ABOUT THIS EXERCISE:
In the entries that follow, find the line containing "-1788,49 +1793,59 @@"; from there, copy every line exactly through the line containing "[kv_x[l][:, t, P".

*** INPUT DATA

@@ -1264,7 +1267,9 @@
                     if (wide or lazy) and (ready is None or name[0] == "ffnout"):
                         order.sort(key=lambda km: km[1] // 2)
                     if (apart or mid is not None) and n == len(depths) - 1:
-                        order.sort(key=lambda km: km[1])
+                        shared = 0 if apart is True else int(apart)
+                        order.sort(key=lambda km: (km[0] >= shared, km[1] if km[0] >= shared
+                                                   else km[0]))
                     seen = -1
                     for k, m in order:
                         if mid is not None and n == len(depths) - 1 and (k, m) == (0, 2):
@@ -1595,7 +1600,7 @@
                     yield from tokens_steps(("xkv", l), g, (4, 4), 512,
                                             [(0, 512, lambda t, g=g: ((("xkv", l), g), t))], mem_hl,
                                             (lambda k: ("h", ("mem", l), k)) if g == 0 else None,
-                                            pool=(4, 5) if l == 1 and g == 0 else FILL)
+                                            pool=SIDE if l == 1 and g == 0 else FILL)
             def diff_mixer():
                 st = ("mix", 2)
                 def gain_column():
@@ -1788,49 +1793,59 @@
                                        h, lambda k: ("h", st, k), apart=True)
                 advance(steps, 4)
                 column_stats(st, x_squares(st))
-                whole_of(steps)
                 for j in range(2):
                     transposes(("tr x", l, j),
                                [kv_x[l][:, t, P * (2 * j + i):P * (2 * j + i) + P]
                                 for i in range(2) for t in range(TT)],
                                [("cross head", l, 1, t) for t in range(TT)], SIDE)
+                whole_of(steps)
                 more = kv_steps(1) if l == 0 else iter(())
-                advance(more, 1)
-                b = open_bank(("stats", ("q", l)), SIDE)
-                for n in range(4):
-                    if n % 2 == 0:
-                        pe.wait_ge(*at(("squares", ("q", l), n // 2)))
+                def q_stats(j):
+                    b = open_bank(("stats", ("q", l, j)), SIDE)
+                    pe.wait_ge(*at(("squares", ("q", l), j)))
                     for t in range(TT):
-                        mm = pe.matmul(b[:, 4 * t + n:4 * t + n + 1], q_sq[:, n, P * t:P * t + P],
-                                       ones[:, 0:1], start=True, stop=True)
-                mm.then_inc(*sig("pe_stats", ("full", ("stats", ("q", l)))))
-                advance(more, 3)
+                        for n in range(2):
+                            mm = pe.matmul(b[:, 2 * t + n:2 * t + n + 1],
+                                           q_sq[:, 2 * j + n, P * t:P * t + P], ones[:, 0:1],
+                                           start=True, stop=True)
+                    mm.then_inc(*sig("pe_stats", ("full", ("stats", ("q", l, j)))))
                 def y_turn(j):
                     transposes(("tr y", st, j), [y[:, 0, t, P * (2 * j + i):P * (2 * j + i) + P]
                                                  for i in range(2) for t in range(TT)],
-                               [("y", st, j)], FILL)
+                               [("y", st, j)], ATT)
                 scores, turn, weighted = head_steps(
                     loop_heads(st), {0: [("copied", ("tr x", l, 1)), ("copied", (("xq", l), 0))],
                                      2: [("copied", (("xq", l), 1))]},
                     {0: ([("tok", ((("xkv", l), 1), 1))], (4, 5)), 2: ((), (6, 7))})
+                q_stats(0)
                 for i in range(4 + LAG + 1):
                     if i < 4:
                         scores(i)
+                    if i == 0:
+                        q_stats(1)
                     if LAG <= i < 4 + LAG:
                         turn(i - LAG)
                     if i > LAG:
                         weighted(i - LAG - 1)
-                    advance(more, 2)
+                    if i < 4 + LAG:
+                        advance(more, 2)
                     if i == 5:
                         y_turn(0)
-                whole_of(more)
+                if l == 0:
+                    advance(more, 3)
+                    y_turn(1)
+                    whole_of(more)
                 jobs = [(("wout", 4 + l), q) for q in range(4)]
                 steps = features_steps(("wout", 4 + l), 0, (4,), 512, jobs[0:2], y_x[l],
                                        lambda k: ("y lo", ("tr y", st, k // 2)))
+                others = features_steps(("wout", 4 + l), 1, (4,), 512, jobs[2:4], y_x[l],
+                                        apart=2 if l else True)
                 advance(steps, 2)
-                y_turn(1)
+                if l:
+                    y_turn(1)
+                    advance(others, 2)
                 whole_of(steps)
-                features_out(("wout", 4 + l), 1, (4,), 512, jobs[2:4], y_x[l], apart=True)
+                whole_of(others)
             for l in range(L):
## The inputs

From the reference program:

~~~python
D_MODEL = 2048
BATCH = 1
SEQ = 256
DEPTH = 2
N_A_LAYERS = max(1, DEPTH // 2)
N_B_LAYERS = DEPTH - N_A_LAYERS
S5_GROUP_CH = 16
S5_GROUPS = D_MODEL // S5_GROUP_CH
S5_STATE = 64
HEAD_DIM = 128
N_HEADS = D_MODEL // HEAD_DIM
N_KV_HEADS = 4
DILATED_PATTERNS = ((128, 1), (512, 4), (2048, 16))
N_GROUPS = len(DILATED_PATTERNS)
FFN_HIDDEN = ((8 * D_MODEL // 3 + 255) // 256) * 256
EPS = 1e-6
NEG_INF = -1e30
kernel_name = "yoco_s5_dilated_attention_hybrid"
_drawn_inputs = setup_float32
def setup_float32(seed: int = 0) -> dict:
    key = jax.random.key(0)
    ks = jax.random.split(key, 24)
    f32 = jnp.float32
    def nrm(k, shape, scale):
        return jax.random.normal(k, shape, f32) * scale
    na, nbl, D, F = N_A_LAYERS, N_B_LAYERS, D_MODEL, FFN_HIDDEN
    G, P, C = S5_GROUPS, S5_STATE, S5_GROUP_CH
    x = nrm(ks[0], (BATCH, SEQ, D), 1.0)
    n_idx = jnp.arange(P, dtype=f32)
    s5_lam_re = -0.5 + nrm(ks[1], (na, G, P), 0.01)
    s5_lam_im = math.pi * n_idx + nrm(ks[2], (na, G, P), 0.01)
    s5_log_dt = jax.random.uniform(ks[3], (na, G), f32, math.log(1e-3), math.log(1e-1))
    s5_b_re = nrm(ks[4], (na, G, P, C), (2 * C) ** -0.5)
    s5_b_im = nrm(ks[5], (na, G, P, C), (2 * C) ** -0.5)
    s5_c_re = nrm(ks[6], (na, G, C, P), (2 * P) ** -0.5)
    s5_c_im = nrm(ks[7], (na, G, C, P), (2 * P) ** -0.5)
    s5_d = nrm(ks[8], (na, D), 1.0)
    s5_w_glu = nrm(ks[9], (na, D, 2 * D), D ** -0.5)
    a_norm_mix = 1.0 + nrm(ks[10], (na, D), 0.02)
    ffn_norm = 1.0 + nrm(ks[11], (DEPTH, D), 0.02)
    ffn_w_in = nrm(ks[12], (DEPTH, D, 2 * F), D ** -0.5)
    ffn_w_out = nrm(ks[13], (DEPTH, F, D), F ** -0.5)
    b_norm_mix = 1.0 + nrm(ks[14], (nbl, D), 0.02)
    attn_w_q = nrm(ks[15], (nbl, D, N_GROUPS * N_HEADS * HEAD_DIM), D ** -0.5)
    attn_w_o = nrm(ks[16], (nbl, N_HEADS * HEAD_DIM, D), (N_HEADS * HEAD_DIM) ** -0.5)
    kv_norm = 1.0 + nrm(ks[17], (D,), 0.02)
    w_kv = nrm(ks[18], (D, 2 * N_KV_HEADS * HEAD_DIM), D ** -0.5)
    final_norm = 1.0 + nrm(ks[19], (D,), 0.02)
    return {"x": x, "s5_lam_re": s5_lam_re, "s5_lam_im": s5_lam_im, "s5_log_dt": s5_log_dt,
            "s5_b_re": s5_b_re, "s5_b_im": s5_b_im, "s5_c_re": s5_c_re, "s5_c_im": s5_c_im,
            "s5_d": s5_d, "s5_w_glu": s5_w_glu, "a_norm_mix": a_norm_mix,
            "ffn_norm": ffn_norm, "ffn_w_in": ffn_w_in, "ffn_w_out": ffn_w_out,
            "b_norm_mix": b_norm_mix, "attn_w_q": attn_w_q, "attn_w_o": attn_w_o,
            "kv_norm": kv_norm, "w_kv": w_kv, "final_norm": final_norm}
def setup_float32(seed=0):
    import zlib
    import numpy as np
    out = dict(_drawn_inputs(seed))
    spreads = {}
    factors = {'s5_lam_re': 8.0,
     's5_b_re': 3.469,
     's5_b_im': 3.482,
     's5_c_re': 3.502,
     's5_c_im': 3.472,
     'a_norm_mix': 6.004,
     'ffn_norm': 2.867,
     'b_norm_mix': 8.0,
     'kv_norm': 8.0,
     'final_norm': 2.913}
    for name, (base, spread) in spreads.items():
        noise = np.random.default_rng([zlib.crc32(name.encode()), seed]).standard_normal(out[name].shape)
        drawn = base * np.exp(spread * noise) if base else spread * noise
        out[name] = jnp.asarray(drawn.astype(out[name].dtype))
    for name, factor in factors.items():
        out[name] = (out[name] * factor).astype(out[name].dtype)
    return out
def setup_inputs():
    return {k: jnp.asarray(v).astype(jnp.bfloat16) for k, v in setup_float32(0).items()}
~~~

******

COMPLETED EXERCISE:
@@ -1788,49 +1793,59 @@
                                        h, lambda k: ("h", st, k), apart=True)
                 advance(steps, 4)
                 column_stats(st, x_squares(st))
-                whole_of(steps)
                 for j in range(2):
                     transposes(("tr x", l, j),
                                [kv_x[l][:, t, P * (2 * j + i):P * (2 * j + i) + P]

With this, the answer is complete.